* **Your task**
Show only those lines of the entries where the string "wanted" is found.

══ Exercise data

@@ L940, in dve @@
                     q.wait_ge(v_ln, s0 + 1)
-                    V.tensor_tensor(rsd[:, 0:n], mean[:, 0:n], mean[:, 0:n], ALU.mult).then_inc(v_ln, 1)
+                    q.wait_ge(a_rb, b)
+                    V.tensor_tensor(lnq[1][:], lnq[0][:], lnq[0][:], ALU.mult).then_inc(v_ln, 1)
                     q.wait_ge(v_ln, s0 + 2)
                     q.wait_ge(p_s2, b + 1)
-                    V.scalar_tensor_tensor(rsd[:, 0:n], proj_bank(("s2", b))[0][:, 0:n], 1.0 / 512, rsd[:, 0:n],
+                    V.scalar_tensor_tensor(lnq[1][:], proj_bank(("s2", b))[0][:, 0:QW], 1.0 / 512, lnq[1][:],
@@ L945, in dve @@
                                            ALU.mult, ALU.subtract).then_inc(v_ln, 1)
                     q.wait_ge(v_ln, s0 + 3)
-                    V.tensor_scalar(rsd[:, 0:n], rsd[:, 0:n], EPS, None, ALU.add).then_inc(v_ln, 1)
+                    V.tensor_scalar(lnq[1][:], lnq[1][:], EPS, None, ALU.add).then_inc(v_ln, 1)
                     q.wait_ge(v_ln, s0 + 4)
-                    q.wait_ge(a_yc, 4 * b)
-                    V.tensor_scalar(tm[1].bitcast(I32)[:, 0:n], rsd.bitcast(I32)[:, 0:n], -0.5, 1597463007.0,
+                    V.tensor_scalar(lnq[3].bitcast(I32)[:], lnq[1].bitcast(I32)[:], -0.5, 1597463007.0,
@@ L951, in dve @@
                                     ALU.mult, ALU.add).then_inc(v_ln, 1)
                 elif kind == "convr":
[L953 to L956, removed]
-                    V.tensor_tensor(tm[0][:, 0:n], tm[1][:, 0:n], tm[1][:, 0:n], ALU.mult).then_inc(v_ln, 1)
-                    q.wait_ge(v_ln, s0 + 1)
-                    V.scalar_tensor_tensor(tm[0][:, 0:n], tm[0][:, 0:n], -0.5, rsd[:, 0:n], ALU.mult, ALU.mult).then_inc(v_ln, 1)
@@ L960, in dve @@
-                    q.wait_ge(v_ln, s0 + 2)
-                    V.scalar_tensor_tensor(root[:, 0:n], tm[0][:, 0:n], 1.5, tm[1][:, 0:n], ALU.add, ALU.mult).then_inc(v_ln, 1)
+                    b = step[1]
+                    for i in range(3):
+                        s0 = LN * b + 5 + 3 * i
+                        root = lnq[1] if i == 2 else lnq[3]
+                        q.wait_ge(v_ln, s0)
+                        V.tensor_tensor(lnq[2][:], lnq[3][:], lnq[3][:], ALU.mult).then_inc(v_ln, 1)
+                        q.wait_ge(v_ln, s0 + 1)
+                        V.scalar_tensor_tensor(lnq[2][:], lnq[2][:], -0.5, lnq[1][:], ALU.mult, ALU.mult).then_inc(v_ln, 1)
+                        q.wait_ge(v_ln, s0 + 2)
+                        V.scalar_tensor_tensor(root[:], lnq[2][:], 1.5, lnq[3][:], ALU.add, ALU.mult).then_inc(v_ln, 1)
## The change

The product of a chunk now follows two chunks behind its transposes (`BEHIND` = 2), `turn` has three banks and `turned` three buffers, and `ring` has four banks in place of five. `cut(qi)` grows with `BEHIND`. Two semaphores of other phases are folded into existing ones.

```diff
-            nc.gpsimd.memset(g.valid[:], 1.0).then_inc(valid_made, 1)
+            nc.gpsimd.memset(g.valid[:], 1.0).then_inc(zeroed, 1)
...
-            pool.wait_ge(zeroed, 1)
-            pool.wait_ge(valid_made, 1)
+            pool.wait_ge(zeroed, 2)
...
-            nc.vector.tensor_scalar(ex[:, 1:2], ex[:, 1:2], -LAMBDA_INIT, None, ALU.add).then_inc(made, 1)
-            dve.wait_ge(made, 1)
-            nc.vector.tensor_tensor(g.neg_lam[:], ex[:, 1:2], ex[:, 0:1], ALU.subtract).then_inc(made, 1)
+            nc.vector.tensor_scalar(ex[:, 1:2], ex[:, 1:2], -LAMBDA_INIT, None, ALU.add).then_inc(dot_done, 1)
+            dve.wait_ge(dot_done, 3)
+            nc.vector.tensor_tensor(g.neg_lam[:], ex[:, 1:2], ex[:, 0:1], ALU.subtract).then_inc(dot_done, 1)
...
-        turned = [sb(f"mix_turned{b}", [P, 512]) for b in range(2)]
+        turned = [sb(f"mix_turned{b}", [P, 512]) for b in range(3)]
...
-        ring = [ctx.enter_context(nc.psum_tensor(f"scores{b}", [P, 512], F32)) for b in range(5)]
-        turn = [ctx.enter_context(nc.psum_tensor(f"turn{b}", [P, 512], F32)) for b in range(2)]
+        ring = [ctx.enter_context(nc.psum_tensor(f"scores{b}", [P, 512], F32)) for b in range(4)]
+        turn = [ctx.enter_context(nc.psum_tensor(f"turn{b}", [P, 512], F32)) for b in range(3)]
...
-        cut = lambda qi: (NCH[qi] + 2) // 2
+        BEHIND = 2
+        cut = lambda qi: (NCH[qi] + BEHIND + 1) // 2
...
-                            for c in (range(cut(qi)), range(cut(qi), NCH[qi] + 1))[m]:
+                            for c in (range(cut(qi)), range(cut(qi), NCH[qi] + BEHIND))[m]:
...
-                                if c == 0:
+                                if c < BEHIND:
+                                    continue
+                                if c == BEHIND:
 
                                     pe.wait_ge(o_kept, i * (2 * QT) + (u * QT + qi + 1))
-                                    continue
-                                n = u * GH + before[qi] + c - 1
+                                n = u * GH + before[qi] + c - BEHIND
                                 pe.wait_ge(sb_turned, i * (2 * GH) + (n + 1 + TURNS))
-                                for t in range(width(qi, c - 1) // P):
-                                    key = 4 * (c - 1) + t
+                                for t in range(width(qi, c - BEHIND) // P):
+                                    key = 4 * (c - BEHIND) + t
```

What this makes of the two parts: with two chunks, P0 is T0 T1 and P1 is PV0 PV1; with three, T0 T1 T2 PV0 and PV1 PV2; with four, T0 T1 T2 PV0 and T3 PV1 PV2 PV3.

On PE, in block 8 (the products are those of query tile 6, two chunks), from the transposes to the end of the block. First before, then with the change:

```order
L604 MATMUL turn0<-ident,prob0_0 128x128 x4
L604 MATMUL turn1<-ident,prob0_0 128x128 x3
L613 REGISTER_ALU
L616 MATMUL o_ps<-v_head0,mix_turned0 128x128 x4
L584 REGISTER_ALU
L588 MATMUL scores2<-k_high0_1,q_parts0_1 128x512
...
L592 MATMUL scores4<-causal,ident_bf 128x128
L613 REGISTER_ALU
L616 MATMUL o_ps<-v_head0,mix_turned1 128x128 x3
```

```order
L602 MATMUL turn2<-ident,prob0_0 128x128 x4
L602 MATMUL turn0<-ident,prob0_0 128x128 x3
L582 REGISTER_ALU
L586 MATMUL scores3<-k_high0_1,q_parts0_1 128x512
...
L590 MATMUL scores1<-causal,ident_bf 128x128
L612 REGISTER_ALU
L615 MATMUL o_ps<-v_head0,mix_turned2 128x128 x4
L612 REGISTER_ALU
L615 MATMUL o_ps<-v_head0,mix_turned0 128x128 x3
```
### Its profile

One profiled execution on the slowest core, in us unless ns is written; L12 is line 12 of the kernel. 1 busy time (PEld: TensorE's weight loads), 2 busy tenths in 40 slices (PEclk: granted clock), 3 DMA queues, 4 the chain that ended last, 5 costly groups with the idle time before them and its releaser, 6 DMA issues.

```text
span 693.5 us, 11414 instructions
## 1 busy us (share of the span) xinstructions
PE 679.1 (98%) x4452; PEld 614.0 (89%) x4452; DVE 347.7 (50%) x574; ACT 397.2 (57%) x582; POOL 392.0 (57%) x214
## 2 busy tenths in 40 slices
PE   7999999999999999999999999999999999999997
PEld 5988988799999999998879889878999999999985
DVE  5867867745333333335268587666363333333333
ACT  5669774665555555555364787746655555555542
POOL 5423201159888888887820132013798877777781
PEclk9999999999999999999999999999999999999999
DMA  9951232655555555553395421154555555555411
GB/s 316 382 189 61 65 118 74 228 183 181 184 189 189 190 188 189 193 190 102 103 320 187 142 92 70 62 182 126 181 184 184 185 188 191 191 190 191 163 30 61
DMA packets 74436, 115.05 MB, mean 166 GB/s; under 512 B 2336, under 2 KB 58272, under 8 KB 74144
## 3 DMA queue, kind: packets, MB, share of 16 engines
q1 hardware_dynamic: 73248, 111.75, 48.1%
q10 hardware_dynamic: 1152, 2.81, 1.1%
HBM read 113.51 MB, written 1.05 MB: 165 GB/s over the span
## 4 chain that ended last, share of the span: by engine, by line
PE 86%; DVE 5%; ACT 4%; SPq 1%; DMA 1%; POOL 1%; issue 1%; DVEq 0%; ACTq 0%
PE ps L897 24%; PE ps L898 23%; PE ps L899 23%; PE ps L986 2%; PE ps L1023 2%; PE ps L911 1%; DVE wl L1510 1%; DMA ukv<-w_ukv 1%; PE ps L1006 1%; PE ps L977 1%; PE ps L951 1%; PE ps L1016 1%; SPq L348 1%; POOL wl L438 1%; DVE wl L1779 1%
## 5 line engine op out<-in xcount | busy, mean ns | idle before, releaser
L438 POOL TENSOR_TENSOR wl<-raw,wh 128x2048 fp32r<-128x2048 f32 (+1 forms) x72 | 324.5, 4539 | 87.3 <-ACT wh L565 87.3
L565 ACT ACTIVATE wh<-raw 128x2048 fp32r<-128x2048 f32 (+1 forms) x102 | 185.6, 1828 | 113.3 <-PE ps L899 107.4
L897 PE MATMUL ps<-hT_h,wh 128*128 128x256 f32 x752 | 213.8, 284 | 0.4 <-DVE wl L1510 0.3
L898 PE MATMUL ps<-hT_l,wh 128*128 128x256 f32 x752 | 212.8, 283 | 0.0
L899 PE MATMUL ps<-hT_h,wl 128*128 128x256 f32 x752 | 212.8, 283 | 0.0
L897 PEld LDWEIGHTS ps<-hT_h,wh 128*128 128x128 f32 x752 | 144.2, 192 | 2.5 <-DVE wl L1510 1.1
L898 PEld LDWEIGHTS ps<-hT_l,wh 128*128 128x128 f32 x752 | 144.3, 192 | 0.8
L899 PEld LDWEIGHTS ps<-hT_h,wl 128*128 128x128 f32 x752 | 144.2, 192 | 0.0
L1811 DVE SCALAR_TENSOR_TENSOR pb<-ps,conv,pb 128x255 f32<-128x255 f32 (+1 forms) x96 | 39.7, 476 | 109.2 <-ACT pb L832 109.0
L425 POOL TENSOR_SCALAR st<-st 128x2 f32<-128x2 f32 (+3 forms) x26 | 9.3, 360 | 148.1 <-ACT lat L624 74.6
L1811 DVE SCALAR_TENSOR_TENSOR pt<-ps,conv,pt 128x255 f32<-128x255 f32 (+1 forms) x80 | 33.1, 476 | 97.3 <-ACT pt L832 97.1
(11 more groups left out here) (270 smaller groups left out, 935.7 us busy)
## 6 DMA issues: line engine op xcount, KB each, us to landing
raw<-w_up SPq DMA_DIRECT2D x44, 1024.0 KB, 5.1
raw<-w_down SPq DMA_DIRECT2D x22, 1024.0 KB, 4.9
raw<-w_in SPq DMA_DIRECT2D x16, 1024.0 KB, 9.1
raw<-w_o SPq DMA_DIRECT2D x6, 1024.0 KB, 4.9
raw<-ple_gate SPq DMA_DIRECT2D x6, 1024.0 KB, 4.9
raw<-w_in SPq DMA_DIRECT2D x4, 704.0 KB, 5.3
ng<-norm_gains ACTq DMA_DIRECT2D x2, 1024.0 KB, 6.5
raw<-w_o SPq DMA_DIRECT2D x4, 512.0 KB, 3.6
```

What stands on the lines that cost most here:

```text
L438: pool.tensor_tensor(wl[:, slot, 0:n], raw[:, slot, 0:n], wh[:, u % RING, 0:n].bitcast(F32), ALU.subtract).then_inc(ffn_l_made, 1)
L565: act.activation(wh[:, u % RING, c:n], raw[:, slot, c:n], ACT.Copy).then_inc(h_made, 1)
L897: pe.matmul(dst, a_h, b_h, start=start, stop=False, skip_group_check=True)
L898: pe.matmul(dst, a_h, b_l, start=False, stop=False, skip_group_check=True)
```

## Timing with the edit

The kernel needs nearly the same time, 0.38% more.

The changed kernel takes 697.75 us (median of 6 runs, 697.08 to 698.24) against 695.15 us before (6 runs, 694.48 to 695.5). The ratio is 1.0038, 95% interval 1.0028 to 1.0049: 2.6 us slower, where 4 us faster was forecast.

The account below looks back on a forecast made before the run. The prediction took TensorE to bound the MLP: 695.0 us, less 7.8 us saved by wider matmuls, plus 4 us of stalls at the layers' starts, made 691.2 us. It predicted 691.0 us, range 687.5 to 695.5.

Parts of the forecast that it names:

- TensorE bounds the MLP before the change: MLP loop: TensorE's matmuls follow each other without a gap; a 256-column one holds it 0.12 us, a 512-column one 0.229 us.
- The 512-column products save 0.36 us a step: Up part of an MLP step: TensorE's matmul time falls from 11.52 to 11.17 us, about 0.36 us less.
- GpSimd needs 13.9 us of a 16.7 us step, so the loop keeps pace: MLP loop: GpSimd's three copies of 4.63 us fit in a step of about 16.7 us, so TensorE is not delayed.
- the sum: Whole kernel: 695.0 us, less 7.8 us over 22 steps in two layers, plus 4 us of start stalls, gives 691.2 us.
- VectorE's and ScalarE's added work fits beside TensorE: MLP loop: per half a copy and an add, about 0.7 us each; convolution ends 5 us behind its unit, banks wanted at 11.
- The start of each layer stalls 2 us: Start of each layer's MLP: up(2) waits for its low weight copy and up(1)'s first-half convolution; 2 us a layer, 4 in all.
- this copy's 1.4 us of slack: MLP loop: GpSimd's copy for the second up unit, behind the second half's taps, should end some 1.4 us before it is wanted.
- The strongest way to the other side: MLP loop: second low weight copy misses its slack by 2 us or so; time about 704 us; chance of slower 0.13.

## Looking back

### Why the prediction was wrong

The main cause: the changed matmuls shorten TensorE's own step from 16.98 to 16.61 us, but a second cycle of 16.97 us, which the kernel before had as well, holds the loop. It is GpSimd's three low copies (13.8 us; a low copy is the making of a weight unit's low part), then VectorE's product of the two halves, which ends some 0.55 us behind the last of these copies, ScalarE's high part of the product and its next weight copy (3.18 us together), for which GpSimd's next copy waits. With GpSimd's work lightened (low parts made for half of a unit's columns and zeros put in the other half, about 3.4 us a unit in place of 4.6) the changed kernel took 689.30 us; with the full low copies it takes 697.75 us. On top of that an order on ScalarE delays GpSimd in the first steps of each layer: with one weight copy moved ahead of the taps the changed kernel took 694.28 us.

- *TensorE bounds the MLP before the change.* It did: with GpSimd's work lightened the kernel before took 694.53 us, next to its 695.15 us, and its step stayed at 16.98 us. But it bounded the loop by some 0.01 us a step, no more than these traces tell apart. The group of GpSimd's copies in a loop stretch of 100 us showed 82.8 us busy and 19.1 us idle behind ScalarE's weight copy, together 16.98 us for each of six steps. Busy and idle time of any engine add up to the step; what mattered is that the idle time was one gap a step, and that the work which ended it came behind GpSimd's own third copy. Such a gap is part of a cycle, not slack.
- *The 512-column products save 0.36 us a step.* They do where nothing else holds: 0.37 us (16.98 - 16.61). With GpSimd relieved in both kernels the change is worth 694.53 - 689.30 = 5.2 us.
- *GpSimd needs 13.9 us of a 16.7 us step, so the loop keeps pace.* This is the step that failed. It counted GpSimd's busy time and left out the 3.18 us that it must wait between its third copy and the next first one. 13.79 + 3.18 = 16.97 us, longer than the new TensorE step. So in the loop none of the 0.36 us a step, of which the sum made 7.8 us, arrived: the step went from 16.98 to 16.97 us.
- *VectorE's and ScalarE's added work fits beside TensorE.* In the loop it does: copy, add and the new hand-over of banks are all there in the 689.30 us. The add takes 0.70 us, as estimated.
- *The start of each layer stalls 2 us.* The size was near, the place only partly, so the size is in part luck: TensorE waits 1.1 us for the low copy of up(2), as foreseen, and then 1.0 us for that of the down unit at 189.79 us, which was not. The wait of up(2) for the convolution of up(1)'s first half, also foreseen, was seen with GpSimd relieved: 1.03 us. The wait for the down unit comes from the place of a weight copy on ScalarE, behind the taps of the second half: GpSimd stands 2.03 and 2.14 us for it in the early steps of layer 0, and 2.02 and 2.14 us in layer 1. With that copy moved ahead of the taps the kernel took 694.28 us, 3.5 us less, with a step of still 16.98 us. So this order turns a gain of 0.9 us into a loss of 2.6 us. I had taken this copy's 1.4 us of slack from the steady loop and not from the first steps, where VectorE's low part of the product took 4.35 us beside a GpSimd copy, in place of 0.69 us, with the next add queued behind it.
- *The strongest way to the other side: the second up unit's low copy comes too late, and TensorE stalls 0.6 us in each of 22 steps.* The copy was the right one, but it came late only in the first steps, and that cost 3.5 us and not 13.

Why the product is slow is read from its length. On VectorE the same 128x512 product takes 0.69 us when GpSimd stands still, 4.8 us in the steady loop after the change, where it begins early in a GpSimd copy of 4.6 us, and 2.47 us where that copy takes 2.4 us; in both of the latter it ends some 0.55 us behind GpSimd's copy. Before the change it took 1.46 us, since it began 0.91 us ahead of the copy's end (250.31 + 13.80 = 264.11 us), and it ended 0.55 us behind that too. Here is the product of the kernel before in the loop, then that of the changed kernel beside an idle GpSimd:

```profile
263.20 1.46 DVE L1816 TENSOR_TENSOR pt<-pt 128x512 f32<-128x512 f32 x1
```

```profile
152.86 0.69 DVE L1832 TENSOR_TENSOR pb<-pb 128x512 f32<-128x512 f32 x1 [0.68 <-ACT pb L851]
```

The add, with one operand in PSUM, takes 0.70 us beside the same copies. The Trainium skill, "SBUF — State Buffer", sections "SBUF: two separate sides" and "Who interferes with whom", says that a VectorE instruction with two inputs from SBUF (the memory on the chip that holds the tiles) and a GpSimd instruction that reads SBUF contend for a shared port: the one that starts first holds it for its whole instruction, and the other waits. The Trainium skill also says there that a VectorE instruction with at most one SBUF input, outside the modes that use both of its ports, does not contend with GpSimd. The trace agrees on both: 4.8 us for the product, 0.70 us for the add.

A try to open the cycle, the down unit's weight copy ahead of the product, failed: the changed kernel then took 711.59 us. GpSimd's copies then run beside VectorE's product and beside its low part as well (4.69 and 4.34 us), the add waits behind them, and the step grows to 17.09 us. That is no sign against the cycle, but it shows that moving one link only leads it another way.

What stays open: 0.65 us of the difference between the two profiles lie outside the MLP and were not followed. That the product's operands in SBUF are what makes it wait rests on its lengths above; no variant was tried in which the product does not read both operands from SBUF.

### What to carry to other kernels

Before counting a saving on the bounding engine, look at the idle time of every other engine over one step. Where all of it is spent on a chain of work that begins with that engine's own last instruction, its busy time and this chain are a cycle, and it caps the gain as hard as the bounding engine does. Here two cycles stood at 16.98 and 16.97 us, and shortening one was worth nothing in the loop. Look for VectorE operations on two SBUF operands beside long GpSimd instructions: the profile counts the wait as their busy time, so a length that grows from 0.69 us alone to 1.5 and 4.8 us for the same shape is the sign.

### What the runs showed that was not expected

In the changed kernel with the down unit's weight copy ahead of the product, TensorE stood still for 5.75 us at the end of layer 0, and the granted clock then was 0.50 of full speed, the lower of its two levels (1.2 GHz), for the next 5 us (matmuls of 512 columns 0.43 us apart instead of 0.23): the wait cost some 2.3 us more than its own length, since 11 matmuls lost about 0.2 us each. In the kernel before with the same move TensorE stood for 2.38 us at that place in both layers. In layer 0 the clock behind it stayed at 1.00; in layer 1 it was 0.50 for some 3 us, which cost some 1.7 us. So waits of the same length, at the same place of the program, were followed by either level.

════

* **Solution to the exercise**
- VectorE's and ScalarE's added work fits beside TensorE: MLP loop: per half a copy and an add, about 0.7 us each; convolution ends 5 us behind its unit, banks wanted at 11.
- this copy's 1.4 us of slack: MLP loop: GpSimd's copy for the second up unit, behind the second half's taps, should end some 1.4 us before it is wanted.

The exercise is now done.